__Requirement__: Reproduce the records exactly through the line with "The deciding rule".

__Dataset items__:
....

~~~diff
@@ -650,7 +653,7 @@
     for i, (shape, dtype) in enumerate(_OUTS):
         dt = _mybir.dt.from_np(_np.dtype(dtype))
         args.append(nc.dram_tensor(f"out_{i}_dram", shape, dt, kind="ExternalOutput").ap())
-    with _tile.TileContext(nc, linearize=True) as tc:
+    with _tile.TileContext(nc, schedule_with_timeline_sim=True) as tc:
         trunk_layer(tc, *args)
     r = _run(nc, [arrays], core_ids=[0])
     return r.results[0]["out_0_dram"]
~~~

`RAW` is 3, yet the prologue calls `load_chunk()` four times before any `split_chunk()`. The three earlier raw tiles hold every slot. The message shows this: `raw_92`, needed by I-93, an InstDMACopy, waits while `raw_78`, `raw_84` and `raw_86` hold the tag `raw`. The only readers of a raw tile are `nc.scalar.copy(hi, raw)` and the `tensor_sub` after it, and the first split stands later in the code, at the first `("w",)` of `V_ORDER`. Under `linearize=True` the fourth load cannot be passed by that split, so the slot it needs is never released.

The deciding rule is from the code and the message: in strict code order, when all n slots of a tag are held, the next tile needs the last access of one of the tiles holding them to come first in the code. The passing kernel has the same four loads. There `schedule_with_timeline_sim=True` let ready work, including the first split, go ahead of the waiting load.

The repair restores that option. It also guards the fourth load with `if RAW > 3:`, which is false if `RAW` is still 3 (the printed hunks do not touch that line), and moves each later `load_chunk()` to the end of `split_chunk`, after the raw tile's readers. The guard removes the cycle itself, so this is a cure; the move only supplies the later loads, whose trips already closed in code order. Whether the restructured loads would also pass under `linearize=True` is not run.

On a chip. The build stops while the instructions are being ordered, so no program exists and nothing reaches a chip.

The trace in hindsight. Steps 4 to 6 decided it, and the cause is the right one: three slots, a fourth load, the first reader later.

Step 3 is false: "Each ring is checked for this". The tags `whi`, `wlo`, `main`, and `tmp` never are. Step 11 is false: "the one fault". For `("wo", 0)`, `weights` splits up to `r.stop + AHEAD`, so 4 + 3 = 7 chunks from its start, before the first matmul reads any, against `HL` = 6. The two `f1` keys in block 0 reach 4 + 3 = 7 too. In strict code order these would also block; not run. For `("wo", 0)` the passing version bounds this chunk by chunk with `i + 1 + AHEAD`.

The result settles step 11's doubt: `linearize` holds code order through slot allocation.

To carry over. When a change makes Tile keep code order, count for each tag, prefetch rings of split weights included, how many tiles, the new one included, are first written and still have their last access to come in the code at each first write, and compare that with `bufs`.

....

__Finished task__:
~~~diff
@@ -650,7 +653,7 @@
     for i, (shape, dtype) in enumerate(_OUTS):
         dt = _mybir.dt.from_np(_np.dtype(dtype))
         args.append(nc.dram_tensor(f"out_{i}_dram", shape, dt, kind="ExternalOutput").ap())
-    with _tile.TileContext(nc, linearize=True) as tc:
+    with _tile.TileContext(nc, schedule_with_timeline_sim=True) as tc:
         trunk_layer(tc, *args)
     r = _run(nc, [arrays], core_ids=[0])
     return r.results[0]["out_0_dram"]
~~~

`RAW` is 3, yet the prologue calls `load_chunk()` four times before any `split_chunk()`. The three earlier raw tiles hold every slot. The message shows this: `raw_92`, needed by I-93, an InstDMACopy, waits while `raw_78`, `raw_84` and `raw_86` hold the tag `raw`. The only readers of a raw tile are `nc.scalar.copy(hi, raw)` and the `tensor_sub` after it, and the first split stands later in the code, at the first `("w",)` of `V_ORDER`. Under `linearize=True` the fourth load cannot be passed by that split, so the slot it needs is never released.

The deciding rule is from the code and the message: in strict code order, when all n slots of a tag are held, the next tile needs the last access of one of the tiles holding them to come first in the code. The passing kernel has the same four loads. There `schedule_with_timeline_sim=True` let ready work, including the first split, go ahead of the waiting load.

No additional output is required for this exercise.